* Information supplied:
□ □ □
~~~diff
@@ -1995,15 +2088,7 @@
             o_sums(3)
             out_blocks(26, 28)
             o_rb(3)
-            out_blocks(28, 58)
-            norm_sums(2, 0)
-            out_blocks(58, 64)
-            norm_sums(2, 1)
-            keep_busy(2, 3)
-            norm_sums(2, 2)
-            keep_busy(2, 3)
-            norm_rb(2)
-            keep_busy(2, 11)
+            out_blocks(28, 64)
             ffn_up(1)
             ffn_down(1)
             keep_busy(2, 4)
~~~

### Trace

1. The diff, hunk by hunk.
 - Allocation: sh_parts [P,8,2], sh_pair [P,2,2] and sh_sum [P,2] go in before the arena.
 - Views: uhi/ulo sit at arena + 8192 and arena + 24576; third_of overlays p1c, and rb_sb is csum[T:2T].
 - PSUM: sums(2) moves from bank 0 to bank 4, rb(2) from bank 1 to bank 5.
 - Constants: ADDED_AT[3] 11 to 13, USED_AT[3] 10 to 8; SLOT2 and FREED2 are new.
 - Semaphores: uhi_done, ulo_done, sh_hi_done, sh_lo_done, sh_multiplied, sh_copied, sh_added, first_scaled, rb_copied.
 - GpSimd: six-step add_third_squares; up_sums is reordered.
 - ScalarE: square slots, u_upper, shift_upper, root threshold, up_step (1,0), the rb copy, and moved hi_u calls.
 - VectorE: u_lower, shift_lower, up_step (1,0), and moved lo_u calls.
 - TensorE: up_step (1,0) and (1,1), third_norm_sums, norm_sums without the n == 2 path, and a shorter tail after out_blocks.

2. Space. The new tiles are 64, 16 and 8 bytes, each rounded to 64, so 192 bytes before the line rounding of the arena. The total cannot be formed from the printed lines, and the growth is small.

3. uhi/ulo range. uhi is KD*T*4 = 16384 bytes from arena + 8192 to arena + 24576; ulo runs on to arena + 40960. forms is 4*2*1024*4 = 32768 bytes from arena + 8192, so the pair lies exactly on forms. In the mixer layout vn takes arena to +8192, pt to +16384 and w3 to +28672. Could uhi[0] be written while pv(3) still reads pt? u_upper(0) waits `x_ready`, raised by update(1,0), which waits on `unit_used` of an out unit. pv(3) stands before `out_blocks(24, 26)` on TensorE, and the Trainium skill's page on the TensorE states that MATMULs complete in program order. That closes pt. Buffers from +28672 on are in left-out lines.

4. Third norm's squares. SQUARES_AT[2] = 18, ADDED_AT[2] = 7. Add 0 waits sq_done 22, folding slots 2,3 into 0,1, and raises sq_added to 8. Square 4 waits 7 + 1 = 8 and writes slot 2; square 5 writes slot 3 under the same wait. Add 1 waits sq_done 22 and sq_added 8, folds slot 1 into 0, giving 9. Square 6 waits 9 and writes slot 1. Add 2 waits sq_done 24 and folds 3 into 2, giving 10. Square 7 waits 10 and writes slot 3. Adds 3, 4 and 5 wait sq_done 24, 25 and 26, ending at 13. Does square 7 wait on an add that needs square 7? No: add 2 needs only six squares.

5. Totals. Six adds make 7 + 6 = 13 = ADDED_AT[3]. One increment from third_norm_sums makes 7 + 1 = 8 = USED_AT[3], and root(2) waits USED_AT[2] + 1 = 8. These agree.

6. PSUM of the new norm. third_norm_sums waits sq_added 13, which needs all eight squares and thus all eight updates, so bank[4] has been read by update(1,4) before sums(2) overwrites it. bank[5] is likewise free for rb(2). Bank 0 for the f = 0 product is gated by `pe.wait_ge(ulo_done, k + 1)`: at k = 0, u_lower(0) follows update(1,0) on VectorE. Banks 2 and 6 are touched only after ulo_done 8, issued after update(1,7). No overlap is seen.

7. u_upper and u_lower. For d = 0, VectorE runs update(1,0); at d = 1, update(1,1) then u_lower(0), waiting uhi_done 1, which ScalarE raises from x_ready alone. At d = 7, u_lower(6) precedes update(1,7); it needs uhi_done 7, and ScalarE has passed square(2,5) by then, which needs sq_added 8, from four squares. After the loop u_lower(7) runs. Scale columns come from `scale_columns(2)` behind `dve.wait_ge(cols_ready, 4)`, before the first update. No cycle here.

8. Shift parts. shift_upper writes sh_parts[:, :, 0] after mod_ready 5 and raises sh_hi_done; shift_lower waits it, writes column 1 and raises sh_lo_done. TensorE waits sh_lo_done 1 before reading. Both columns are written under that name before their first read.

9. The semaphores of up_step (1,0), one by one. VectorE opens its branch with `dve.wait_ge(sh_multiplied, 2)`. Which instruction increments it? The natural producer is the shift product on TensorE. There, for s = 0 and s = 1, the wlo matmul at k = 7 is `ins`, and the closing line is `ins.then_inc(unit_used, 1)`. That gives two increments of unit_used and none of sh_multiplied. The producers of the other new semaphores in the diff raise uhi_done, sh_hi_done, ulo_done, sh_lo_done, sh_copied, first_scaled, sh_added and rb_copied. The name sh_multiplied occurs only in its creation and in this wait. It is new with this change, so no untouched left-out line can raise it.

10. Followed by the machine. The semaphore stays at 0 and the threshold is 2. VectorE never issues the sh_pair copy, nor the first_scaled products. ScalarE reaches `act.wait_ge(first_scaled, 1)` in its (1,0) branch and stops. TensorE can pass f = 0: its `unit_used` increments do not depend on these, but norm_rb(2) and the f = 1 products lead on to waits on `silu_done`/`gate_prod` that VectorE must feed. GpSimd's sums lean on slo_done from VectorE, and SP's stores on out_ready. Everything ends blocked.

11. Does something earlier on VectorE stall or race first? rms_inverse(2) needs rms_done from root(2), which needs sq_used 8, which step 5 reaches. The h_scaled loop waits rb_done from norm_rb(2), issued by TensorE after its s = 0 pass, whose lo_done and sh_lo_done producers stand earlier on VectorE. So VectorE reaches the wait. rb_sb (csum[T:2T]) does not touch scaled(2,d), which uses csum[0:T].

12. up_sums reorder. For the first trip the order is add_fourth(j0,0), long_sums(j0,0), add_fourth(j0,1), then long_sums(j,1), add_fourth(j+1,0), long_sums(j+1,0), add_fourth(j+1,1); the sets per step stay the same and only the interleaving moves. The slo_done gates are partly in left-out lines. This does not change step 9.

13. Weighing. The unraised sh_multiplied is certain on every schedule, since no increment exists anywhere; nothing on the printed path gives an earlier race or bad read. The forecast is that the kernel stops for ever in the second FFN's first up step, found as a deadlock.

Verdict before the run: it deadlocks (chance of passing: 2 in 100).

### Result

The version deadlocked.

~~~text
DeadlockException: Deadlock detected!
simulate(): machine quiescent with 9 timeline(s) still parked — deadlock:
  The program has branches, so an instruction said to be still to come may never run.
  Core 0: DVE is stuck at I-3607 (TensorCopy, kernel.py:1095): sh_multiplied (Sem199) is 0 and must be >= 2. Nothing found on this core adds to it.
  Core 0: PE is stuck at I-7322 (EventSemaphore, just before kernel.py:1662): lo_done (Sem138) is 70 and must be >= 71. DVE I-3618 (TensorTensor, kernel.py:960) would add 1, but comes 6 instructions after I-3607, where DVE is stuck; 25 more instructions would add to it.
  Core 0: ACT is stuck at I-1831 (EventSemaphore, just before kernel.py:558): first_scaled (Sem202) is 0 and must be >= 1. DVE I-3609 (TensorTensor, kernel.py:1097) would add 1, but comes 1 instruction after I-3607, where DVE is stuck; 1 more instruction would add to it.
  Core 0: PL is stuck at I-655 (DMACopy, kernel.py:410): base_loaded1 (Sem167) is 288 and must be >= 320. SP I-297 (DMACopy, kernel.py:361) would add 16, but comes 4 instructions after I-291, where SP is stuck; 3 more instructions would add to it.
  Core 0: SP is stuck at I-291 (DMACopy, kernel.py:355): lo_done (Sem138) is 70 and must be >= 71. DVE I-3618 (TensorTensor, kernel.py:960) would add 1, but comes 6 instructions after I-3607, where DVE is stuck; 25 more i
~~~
□ □ □
* Aim of the task:
Given the records above, restate word for word only the lines starting at the one with "6. PSUM of the" and ending at the one with "8. Shift parts.".

* Response below:
6. PSUM of the new norm. third_norm_sums waits sq_added 13, which needs all eight squares and thus all eight updates, so bank[4] has been read by update(1,4) before sums(2) overwrites it. bank[5] is likewise free for rb(2). Bank 0 for the f = 0 product is gated by `pe.wait_ge(ulo_done, k + 1)`: at k = 0, u_lower(0) follows update(1,0) on VectorE. Banks 2 and 6 are touched only after ulo_done 8, issued after update(1,7). No overlap is seen.

7. u_upper and u_lower. For d = 0, VectorE runs update(1,0); at d = 1, update(1,1) then u_lower(0), waiting uhi_done 1, which ScalarE raises from x_ready alone. At d = 7, u_lower(6) precedes update(1,7); it needs uhi_done 7, and ScalarE has passed square(2,5) by then, which needs sq_added 8, from four squares. After the loop u_lower(7) runs. Scale columns come from `scale_columns(2)` behind `dve.wait_ge(cols_ready, 4)`, before the first update. No cycle here.

8. Shift parts. shift_upper writes sh_parts[:, :, 0] after mod_ready 5 and raises sh_hi_done; shift_lower waits it, writes column 1 and raises sh_lo_done. TensorE waits sh_lo_done 1 before reading. Both columns are written under that name before their first read.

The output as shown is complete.